Segment Start: Records for the task

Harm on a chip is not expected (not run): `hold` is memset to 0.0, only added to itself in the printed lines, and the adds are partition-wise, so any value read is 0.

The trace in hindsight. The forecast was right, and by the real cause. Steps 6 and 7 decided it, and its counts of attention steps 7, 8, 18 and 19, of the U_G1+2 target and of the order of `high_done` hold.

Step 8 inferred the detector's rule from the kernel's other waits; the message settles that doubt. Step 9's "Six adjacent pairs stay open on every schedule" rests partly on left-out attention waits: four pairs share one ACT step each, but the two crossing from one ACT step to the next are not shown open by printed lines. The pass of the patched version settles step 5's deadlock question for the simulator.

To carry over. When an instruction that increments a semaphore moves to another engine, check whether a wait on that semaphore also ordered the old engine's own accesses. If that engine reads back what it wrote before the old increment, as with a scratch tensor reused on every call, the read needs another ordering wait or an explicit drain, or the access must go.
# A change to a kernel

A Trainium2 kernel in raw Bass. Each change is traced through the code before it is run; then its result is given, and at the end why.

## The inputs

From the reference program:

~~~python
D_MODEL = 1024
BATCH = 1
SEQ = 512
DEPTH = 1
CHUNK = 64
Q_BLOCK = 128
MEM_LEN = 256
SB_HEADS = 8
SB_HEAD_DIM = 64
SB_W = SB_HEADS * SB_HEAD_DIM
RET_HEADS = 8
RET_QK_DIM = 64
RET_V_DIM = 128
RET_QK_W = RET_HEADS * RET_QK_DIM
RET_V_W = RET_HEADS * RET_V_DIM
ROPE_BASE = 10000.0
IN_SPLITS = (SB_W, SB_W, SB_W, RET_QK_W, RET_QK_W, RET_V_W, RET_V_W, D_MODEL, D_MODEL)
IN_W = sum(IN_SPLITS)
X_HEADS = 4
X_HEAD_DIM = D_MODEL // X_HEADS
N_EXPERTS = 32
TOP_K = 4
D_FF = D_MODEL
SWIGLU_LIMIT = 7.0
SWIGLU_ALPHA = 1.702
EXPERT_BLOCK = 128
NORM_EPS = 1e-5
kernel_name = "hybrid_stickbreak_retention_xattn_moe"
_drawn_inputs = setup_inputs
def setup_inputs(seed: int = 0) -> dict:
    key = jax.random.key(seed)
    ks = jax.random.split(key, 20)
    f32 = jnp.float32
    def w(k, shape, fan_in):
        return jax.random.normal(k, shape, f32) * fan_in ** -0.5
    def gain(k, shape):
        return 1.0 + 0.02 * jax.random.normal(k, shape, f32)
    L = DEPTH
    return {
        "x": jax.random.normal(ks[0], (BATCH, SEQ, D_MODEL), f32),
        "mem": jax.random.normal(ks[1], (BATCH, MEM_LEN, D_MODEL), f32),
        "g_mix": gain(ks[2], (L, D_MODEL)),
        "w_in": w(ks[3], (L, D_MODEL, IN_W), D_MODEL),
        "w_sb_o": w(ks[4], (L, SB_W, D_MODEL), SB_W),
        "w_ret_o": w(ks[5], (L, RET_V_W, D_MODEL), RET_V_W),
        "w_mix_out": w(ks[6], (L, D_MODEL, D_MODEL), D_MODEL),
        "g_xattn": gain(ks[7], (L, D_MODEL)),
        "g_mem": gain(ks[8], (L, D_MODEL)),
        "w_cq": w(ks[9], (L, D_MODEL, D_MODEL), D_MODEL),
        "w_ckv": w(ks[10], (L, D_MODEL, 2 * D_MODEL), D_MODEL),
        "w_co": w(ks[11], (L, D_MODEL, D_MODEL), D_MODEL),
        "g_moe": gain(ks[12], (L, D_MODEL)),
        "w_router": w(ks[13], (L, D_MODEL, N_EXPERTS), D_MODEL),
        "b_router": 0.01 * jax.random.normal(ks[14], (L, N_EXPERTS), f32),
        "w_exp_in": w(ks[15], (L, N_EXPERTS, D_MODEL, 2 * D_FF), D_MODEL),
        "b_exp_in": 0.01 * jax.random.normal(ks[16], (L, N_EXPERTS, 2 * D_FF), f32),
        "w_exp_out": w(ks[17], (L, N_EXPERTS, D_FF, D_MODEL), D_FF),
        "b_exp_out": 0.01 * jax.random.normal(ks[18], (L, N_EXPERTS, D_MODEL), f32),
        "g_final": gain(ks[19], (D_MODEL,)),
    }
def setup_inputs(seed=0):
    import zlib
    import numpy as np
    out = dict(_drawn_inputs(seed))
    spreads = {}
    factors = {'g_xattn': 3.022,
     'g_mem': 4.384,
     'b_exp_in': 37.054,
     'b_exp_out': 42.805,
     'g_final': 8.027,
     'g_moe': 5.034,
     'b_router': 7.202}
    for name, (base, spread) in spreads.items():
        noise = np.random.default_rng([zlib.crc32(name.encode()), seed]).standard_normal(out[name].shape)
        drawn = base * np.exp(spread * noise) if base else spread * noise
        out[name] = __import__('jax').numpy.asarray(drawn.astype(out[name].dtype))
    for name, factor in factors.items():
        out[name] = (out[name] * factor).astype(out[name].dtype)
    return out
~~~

Segment End: Records for the task

• **Exercise aim**: Retype the entries exactly from the first line, stopping after the line with "SB_W = SB_HEADS * SB_HEAD_DIM".

• **Solution for this problem**:
Harm on a chip is not expected (not run): `hold` is memset to 0.0, only added to itself in the printed lines, and the adds are partition-wise, so any value read is 0.

The trace in hindsight. The forecast was right, and by the real cause. Steps 6 and 7 decided it, and its counts of attention steps 7, 8, 18 and 19, of the U_G1+2 target and of the order of `high_done` hold.

Step 8 inferred the detector's rule from the kernel's other waits; the message settles that doubt. Step 9's "Six adjacent pairs stay open on every schedule" rests partly on left-out attention waits: four pairs share one ACT step each, but the two crossing from one ACT step to the next are not shown open by printed lines. The pass of the patched version settles step 5's deadlock question for the simulator.

To carry over. When an instruction that increments a semaphore moves to another engine, check whether a wait on that semaphore also ordered the old engine's own accesses. If that engine reads back what it wrote before the old increment, as with a scratch tensor reused on every call, the read needs another ordering wait or an explicit drain, or the access must go.
# A change to a kernel

A Trainium2 kernel in raw Bass. Each change is traced through the code before it is run; then its result is given, and at the end why.

## The inputs

From the reference program:

~~~python
D_MODEL = 1024
BATCH = 1
SEQ = 512
DEPTH = 1
CHUNK = 64
Q_BLOCK = 128
MEM_LEN = 256
SB_HEADS = 8
SB_HEAD_DIM = 64
SB_W = SB_HEADS * SB_HEAD_DIM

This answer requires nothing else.